═════ Dataset records

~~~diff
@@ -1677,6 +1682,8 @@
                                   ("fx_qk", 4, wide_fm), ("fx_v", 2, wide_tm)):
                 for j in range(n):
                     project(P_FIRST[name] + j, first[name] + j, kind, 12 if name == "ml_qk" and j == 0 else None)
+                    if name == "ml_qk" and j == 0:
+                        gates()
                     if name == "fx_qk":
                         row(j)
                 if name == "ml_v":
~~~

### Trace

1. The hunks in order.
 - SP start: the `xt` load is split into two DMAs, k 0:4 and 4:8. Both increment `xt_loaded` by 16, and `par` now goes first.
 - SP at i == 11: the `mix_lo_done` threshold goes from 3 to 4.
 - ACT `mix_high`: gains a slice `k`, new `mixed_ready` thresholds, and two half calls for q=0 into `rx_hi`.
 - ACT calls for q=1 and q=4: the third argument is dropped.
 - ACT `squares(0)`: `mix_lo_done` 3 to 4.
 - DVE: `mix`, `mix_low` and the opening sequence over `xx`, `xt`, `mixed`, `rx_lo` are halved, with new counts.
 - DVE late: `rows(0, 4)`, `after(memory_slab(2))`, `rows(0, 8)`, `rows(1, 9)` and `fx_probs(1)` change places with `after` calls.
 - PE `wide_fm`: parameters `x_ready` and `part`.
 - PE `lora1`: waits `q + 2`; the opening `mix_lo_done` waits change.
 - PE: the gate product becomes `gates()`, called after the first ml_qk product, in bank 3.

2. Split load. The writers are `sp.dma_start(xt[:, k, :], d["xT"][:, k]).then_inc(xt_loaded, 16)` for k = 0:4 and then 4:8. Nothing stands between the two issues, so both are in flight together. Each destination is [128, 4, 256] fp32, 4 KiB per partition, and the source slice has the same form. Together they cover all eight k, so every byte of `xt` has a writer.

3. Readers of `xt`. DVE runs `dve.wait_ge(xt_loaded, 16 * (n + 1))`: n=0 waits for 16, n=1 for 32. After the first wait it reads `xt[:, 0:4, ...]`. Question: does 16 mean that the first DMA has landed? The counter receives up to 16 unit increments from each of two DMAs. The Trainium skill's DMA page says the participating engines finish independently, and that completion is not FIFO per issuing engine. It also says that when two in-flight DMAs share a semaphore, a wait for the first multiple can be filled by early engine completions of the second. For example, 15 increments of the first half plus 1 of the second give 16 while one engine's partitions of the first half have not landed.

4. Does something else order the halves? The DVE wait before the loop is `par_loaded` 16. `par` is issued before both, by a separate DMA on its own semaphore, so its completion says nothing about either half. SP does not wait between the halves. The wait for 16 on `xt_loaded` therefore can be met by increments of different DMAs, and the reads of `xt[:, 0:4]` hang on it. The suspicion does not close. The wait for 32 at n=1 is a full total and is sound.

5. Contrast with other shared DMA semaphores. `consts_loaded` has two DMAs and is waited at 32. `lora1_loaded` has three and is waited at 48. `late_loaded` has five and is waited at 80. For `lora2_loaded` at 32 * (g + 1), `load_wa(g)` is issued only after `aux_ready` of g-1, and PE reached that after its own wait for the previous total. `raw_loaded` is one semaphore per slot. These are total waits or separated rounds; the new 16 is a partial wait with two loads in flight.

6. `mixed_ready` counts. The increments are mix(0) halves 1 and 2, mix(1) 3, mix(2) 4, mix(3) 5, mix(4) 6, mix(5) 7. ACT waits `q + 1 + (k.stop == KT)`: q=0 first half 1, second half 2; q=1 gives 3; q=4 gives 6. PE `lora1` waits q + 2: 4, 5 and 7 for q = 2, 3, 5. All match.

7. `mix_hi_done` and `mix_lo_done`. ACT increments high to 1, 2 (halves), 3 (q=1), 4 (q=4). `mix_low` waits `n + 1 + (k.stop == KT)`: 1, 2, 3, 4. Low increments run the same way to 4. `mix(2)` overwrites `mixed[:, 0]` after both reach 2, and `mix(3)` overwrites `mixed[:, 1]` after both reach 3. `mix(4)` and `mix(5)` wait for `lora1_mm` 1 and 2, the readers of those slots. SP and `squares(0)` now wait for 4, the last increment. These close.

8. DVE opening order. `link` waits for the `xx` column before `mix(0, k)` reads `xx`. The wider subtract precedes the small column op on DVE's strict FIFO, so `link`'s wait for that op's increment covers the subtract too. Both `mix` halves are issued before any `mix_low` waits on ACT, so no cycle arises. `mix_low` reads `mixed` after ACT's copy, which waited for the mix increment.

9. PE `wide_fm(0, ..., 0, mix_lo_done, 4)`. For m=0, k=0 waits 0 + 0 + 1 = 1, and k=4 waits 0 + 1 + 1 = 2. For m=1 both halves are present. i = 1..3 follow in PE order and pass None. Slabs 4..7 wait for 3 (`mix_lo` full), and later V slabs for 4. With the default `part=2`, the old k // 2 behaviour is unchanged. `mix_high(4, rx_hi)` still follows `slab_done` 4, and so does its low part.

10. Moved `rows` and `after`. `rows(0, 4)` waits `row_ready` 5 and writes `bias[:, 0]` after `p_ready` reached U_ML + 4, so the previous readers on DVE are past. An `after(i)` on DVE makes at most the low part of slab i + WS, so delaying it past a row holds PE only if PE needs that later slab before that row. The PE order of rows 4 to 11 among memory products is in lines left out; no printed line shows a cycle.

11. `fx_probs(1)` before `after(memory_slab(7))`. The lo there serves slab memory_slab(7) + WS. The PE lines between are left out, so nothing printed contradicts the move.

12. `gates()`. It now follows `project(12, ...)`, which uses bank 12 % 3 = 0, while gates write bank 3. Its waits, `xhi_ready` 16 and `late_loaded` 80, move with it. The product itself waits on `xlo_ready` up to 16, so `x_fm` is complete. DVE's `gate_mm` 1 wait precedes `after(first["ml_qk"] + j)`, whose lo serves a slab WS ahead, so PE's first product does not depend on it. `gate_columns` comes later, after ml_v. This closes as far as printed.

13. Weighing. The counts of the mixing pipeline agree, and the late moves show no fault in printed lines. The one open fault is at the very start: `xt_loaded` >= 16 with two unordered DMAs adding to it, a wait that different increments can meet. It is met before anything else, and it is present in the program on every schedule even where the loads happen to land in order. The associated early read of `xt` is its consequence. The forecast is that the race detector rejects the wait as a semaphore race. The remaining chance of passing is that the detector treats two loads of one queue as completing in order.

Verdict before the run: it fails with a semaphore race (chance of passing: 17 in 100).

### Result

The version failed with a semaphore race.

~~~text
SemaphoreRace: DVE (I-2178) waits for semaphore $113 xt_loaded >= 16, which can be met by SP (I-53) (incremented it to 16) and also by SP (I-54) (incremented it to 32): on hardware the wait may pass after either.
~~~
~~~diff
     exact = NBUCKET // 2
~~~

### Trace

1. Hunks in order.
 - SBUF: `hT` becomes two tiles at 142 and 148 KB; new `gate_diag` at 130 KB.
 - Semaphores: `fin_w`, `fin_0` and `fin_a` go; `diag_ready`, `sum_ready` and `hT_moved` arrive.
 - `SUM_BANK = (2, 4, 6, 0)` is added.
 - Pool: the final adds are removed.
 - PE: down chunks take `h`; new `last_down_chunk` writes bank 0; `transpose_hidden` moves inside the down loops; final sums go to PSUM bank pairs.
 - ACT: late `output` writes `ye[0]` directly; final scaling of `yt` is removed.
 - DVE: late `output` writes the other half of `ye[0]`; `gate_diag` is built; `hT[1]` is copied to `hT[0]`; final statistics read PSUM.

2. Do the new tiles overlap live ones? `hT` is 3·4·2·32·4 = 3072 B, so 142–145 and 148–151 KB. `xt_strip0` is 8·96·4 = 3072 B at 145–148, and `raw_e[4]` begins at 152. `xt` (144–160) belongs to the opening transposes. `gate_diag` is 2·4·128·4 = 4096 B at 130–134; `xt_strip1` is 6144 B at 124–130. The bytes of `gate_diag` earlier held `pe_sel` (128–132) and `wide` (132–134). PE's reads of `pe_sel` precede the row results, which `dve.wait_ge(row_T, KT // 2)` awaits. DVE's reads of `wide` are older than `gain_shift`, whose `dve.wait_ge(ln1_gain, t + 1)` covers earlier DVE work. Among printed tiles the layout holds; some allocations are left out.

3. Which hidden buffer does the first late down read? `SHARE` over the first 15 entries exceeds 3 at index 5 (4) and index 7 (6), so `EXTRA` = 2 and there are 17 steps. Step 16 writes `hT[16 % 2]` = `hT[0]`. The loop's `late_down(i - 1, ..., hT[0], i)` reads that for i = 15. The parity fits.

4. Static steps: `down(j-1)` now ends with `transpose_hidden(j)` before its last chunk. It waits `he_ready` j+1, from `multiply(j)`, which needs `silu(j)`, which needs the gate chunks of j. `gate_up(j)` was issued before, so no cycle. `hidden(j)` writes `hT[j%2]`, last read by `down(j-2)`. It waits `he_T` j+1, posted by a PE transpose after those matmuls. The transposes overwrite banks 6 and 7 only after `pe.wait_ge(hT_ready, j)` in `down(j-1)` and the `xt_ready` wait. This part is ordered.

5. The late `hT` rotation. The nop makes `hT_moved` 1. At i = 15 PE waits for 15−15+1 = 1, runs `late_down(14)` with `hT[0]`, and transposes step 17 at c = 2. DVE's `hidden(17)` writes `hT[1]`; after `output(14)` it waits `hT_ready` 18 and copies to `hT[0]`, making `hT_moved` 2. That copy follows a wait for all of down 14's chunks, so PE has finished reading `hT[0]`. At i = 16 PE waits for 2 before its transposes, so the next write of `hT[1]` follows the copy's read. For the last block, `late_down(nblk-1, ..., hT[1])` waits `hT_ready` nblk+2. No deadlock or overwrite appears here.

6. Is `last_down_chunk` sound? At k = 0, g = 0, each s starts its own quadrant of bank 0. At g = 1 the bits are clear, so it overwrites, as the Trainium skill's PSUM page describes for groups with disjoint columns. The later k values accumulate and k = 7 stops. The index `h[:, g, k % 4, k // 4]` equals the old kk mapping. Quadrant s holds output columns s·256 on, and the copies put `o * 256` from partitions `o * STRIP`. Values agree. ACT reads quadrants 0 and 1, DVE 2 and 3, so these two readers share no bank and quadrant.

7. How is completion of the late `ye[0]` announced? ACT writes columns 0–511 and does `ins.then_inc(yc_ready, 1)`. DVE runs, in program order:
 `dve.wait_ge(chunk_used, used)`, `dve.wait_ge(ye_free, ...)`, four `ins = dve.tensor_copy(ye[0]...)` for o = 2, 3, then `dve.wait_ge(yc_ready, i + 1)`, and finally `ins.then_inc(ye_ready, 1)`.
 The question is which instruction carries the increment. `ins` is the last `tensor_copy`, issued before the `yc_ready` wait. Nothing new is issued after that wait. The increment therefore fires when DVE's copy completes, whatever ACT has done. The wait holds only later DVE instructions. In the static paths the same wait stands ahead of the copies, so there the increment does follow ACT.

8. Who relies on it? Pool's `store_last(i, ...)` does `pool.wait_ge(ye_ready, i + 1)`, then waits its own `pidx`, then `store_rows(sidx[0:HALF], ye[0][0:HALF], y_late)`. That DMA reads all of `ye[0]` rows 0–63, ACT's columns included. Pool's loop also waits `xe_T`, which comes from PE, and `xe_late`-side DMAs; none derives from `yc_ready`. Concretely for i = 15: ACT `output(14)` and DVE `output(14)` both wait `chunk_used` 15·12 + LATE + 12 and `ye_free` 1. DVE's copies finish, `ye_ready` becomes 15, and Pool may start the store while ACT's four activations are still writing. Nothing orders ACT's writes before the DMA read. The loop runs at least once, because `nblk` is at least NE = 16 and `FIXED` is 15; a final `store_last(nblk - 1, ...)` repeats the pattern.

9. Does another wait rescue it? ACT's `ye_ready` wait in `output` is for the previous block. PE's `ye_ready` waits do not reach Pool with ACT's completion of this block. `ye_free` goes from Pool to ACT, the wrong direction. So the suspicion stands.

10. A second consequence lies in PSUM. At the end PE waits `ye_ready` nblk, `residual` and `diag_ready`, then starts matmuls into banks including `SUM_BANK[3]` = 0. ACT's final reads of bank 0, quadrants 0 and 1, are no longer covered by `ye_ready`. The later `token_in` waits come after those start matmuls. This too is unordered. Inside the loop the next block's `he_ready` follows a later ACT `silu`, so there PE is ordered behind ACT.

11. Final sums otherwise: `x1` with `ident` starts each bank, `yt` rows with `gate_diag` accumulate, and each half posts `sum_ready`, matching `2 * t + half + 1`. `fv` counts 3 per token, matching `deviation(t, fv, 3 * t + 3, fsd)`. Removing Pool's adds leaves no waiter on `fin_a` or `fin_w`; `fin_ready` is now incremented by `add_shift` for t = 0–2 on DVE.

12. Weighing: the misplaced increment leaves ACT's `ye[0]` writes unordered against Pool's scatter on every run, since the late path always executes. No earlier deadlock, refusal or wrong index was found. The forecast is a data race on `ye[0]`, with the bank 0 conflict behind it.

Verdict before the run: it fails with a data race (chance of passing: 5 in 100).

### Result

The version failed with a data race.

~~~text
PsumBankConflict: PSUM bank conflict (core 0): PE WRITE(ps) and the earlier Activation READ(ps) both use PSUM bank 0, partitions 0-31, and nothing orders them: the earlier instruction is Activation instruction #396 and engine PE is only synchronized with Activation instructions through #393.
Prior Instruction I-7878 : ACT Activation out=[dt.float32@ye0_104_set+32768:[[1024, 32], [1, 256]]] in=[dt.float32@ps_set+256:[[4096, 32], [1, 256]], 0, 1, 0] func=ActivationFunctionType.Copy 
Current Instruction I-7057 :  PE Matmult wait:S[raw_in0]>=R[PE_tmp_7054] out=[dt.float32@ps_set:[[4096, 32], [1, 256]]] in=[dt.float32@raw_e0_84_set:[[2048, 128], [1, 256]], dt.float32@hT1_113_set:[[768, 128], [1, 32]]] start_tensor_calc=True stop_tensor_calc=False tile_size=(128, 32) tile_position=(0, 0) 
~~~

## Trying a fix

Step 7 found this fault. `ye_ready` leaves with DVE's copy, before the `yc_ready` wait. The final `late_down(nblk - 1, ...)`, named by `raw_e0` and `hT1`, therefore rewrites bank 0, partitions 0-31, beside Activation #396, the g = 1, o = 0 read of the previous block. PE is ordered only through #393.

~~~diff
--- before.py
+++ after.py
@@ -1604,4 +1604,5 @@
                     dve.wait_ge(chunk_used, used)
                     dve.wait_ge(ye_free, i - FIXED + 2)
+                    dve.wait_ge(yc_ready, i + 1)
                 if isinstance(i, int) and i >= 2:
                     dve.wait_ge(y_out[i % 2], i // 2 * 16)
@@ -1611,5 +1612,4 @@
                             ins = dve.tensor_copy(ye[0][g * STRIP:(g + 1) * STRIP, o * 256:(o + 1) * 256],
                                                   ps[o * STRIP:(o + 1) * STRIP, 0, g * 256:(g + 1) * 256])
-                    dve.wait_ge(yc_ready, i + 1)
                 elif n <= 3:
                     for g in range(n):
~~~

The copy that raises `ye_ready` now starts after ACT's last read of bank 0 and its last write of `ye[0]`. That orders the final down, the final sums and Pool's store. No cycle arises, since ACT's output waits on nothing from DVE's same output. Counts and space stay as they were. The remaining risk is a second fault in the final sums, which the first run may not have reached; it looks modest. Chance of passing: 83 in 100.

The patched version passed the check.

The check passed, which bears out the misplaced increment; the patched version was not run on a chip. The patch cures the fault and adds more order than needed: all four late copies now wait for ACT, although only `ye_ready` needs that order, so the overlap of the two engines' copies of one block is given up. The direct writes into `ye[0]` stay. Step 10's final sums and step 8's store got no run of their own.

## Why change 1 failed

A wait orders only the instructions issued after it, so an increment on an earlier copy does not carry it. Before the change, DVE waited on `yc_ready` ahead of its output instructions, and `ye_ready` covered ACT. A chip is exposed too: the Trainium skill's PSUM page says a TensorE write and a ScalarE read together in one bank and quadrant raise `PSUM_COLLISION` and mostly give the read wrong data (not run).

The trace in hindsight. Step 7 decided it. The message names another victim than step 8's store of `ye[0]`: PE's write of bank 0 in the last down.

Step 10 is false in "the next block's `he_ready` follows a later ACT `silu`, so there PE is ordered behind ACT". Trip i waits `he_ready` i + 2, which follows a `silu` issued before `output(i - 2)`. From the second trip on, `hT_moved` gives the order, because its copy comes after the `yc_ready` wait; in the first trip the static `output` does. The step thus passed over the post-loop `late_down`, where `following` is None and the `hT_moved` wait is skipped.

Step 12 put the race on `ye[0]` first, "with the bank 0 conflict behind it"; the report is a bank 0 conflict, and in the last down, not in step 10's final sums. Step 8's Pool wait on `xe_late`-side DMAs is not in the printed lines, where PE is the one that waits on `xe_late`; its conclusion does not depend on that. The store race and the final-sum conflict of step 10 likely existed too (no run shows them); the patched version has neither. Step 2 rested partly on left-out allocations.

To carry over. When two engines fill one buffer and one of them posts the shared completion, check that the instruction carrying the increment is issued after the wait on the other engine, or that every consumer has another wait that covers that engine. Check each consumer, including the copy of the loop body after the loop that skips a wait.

══════════

Task to carry out
From the entries above, give again exactly the lines running from the line with "7. How is completion" to the line with "The question is"; include both of those lines.

Output for this exercise
7. How is completion of the late `ye[0]` announced? ACT writes columns 0–511 and does `ins.then_inc(yc_ready, 1)`. DVE runs, in program order:
 `dve.wait_ge(chunk_used, used)`, `dve.wait_ge(ye_free, ...)`, four `ins = dve.tensor_copy(ye[0]...)` for o = 2, 3, then `dve.wait_ge(yc_ready, i + 1)`, and finally `ins.then_inc(ye_ready, 1)`.
 The question is which instruction carries the increment. `ins` is the last `tensor_copy`, issued before the `yc_ready` wait. Nothing new is issued after that wait. The increment therefore fires when DVE's copy completes, whatever ACT has done. The wait holds only later DVE instructions. In the static paths the same wait stands ahead of the copies, so there the increment does follow ACT.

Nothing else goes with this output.